Only the lines with "time" in the entries below belong in the answer; please copy them.

(Given data Opens)

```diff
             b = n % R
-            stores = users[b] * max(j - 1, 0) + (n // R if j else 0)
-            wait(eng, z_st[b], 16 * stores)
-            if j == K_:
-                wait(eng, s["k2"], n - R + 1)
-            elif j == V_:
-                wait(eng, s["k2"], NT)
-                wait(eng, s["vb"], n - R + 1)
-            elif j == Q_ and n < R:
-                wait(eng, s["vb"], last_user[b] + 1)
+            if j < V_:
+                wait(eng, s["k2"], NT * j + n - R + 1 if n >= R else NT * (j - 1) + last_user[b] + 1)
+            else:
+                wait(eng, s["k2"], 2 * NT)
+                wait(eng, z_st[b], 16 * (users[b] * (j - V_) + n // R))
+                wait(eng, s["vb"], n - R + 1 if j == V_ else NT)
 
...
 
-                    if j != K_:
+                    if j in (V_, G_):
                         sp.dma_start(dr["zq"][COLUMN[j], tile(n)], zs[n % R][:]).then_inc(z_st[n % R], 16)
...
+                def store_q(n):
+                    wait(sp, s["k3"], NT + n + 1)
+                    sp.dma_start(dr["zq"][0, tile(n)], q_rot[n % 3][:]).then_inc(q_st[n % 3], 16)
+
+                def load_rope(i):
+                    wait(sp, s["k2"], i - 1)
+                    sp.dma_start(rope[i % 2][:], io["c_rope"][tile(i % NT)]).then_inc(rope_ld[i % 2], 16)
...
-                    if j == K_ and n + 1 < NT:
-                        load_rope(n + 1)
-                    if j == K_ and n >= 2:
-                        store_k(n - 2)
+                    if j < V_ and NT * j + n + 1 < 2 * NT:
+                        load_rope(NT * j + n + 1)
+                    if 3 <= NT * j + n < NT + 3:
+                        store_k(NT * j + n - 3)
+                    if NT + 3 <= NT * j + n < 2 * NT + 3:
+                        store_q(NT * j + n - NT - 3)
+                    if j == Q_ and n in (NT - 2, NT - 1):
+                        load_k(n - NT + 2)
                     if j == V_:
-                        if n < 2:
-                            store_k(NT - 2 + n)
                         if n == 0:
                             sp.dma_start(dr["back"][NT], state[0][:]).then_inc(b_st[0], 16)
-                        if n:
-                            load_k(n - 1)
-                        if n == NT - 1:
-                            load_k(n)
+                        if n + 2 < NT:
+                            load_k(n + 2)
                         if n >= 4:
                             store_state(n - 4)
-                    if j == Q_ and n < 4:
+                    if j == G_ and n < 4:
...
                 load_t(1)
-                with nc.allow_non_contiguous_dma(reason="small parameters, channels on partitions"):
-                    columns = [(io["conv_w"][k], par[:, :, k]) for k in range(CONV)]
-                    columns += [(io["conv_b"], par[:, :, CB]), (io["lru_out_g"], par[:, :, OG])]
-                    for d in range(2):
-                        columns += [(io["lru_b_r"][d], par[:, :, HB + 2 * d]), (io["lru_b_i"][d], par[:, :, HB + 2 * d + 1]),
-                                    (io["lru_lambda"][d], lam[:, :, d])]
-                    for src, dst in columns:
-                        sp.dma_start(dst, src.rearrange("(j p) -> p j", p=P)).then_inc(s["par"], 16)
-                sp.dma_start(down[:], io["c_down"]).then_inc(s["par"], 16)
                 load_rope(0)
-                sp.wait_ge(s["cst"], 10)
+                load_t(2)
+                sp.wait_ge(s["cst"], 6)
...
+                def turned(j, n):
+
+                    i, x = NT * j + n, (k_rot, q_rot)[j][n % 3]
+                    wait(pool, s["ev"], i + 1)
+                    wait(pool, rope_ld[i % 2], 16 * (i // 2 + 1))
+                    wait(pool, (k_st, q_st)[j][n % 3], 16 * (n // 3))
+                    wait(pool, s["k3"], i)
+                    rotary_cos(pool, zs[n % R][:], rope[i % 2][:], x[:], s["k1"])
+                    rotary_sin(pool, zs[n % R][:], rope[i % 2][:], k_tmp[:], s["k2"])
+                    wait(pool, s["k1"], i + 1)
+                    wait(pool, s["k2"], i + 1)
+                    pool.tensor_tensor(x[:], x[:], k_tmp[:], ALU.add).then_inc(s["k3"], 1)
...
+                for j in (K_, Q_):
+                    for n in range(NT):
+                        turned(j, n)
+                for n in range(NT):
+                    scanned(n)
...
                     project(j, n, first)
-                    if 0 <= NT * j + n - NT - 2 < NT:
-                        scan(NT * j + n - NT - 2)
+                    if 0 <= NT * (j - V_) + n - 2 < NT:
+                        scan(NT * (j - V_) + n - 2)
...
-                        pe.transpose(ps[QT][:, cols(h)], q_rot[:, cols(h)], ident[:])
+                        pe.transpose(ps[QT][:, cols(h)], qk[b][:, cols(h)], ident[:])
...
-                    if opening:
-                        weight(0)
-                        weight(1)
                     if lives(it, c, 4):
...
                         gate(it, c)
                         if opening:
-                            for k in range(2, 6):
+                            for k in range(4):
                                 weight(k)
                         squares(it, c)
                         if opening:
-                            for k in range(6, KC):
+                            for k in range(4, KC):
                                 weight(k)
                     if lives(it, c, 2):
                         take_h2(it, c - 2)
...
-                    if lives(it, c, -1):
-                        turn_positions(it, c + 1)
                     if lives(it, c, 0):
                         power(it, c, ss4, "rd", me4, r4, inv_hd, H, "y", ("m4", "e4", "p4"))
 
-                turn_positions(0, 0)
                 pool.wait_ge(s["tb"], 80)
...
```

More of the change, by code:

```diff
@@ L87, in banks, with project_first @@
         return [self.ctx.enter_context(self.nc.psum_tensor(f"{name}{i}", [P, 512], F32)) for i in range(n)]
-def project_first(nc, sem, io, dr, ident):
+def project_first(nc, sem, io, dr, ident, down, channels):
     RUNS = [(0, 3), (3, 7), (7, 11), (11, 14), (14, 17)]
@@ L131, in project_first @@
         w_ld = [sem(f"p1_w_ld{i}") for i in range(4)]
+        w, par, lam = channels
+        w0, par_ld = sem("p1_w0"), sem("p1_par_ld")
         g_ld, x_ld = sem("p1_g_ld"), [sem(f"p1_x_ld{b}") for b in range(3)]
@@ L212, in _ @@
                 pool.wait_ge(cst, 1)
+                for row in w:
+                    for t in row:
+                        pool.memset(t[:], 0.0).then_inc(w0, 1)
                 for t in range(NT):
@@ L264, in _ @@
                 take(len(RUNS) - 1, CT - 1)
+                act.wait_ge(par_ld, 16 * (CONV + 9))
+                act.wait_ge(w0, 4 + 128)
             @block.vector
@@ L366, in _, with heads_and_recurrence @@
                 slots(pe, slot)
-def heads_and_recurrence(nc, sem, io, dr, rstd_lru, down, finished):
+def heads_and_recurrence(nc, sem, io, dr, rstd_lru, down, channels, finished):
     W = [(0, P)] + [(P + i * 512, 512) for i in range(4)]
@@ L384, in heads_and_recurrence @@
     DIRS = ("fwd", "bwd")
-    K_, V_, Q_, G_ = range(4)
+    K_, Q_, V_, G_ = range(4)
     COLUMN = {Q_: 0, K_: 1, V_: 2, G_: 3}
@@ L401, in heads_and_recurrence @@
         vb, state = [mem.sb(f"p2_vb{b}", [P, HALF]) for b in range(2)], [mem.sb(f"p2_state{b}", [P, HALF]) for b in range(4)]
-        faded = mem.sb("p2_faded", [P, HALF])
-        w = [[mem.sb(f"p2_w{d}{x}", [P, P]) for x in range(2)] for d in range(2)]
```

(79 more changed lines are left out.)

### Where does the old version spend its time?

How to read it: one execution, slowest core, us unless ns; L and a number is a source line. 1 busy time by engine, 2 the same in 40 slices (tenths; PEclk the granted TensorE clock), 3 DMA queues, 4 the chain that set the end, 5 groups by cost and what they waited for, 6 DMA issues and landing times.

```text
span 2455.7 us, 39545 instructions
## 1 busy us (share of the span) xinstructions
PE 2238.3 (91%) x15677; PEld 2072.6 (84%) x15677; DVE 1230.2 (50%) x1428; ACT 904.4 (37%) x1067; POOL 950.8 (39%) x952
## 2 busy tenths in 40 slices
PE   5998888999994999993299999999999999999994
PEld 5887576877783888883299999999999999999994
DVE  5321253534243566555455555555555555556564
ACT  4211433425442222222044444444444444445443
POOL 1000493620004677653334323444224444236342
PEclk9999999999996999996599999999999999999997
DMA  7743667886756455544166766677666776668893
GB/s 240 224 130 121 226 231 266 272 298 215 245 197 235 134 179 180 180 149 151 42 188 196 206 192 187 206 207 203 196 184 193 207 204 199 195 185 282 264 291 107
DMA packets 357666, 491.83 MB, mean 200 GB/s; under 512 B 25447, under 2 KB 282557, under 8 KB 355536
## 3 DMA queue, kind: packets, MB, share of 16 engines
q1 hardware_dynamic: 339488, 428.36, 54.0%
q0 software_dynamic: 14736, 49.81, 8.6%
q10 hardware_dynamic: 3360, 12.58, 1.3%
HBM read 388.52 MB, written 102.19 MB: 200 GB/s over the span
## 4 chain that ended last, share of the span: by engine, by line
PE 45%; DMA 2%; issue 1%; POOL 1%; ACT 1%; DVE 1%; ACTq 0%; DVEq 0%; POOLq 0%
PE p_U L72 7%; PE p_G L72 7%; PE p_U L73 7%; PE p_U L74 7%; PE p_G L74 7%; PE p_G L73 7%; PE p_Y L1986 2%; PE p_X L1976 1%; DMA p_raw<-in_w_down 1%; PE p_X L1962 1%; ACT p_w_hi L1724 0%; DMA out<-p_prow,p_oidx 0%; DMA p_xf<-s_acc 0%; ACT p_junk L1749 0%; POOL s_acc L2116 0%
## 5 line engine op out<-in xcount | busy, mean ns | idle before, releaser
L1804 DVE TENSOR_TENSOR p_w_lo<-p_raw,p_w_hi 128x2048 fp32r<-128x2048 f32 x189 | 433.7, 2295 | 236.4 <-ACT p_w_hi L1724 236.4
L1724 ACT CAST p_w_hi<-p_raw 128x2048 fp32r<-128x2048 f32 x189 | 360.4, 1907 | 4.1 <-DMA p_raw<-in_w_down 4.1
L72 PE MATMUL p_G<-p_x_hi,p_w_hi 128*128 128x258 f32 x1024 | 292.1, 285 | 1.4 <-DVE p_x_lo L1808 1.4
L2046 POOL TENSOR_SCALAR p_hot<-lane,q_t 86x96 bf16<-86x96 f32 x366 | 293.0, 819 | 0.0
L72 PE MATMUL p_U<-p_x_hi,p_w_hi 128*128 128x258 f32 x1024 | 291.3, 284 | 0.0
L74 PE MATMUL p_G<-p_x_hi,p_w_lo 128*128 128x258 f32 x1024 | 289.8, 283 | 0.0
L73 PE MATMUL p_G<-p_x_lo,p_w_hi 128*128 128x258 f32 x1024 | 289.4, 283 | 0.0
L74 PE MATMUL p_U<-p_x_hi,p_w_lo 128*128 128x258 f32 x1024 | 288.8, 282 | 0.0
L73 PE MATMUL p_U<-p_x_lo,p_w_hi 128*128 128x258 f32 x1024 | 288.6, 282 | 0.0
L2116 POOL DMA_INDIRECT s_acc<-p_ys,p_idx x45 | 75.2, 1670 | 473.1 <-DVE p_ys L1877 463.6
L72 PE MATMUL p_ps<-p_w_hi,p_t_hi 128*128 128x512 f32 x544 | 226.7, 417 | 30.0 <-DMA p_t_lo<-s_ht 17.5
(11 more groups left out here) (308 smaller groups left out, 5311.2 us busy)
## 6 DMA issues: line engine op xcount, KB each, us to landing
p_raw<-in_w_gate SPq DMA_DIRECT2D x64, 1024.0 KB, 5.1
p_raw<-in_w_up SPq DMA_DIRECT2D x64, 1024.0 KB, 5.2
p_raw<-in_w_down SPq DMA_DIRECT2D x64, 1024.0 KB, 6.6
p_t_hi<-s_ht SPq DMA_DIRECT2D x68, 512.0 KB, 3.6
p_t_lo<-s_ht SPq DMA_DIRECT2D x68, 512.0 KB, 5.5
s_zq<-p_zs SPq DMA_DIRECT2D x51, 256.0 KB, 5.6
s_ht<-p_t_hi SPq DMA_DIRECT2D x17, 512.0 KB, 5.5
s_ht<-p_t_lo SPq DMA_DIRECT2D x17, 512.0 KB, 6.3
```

(Given data Closes)

→ **Result**
### Where does the old version spend its time?
How to read it: one execution, slowest core, us unless ns; L and a number is a source line. 1 busy time by engine, 2 the same in 40 slices (tenths; PEclk the granted TensorE clock), 3 DMA queues, 4 the chain that set the end, 5 groups by cost and what they waited for, 6 DMA issues and landing times.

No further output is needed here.